Start of RECORDED DATA
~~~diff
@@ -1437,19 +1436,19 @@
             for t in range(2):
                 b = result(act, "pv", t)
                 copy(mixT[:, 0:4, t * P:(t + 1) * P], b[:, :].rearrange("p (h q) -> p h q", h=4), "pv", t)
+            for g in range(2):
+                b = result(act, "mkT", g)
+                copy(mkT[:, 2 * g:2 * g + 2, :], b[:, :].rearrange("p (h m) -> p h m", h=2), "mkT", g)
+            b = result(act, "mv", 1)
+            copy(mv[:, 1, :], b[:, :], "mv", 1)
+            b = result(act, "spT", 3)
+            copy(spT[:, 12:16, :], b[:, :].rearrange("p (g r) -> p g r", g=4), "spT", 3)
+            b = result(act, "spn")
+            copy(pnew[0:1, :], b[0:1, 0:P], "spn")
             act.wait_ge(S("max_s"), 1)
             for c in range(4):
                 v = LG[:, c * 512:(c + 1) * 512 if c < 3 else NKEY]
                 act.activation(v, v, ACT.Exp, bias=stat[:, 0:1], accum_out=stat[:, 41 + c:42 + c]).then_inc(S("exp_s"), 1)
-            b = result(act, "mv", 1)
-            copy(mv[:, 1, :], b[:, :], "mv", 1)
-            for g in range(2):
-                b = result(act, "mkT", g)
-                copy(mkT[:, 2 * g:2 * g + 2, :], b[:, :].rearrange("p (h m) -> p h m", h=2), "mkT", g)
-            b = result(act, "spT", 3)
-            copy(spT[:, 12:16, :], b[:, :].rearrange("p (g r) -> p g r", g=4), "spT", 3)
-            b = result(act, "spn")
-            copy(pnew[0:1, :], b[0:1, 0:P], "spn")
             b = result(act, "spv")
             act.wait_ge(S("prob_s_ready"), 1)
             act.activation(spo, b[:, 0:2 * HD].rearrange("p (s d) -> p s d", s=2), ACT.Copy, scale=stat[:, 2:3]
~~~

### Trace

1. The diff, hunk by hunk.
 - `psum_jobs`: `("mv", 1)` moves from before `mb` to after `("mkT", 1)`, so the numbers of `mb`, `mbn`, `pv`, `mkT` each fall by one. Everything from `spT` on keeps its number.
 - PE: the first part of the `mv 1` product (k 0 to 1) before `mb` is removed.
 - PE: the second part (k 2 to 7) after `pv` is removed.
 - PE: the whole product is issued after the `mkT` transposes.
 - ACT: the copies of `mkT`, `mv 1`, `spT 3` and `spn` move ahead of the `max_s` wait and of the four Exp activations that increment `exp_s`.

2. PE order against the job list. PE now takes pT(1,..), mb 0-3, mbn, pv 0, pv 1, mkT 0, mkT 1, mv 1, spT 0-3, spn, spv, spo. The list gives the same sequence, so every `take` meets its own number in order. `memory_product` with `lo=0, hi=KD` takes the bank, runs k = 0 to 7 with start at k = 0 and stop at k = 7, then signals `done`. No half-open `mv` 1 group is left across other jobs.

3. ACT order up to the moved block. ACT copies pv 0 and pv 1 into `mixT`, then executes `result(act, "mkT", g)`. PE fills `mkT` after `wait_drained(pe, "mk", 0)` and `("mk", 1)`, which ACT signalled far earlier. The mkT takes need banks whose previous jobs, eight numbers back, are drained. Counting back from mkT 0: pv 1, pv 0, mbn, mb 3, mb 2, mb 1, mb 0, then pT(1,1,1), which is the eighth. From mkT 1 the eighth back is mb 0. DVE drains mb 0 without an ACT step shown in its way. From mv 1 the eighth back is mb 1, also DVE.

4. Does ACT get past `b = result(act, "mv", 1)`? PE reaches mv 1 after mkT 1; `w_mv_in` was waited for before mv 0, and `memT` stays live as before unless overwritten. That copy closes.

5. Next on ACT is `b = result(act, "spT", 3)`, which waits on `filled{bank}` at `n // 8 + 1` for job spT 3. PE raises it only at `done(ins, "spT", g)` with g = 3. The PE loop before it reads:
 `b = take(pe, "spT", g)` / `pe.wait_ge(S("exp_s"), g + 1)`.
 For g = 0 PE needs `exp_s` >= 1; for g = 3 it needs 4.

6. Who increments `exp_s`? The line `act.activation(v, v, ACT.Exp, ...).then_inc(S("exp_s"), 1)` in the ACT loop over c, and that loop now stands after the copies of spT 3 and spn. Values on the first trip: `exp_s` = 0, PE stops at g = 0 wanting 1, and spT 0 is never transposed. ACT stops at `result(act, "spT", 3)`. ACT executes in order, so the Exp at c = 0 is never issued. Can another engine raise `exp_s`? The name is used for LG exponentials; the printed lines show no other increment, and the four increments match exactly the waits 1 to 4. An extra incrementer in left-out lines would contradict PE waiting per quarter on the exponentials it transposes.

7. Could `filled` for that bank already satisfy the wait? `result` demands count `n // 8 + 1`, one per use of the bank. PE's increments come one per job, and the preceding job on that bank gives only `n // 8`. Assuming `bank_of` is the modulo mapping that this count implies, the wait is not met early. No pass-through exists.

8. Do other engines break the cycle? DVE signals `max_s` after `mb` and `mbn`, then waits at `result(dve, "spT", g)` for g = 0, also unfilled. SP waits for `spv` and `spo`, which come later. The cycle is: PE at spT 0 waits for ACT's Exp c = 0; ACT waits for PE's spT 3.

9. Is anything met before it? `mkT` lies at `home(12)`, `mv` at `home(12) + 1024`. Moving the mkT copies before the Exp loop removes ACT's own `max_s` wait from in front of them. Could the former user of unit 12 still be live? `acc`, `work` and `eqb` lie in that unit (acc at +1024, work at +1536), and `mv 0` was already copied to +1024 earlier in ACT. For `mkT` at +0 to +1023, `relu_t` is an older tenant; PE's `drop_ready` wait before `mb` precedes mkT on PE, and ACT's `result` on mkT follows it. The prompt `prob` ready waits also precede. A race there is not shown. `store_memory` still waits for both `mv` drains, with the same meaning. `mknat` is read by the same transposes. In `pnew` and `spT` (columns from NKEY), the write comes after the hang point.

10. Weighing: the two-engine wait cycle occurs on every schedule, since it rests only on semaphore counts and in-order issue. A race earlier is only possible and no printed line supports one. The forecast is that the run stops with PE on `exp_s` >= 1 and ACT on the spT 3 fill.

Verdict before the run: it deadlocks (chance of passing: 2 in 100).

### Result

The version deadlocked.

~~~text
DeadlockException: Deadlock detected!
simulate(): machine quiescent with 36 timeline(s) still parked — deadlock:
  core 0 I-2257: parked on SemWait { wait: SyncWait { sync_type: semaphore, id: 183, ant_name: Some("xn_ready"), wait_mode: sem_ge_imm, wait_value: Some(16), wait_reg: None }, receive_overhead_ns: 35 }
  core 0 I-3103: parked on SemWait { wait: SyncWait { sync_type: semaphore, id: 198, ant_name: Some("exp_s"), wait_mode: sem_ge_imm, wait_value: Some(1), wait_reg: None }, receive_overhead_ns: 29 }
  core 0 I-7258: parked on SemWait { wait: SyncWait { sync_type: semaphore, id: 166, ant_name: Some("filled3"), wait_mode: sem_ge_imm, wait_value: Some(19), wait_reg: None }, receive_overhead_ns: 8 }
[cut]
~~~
End of RECORDED DATA
ABOUT THIS EXERCISE:
Which lines above run from the one containing "- PE: the whole" to the one containing "For g = 0 PE"? Give them again exactly, both ends included.

TASK RESPONSE:
 - PE: the whole product is issued after the `mkT` transposes.
 - ACT: the copies of `mkT`, `mv 1`, `spT 3` and `spn` move ahead of the `max_s` wait and of the four Exp activations that increment `exp_s`.

2. PE order against the job list. PE now takes pT(1,..), mb 0-3, mbn, pv 0, pv 1, mkT 0, mkT 1, mv 1, spT 0-3, spn, spv, spo. The list gives the same sequence, so every `take` meets its own number in order. `memory_product` with `lo=0, hi=KD` takes the bank, runs k = 0 to 7 with start at k = 0 and stop at k = 7, then signals `done`. No half-open `mv` 1 group is left across other jobs.

3. ACT order up to the moved block. ACT copies pv 0 and pv 1 into `mixT`, then executes `result(act, "mkT", g)`. PE fills `mkT` after `wait_drained(pe, "mk", 0)` and `("mk", 1)`, which ACT signalled far earlier. The mkT takes need banks whose previous jobs, eight numbers back, are drained. Counting back from mkT 0: pv 1, pv 0, mbn, mb 3, mb 2, mb 1, mb 0, then pT(1,1,1), which is the eighth. From mkT 1 the eighth back is mb 0. DVE drains mb 0 without an ACT step shown in its way. From mv 1 the eighth back is mb 1, also DVE.

4. Does ACT get past `b = result(act, "mv", 1)`? PE reaches mv 1 after mkT 1; `w_mv_in` was waited for before mv 0, and `memT` stays live as before unless overwritten. That copy closes.

5. Next on ACT is `b = result(act, "spT", 3)`, which waits on `filled{bank}` at `n // 8 + 1` for job spT 3. PE raises it only at `done(ins, "spT", g)` with g = 3. The PE loop before it reads:
 `b = take(pe, "spT", g)` / `pe.wait_ge(S("exp_s"), g + 1)`.
 For g = 0 PE needs `exp_s` >= 1; for g = 3 it needs 4.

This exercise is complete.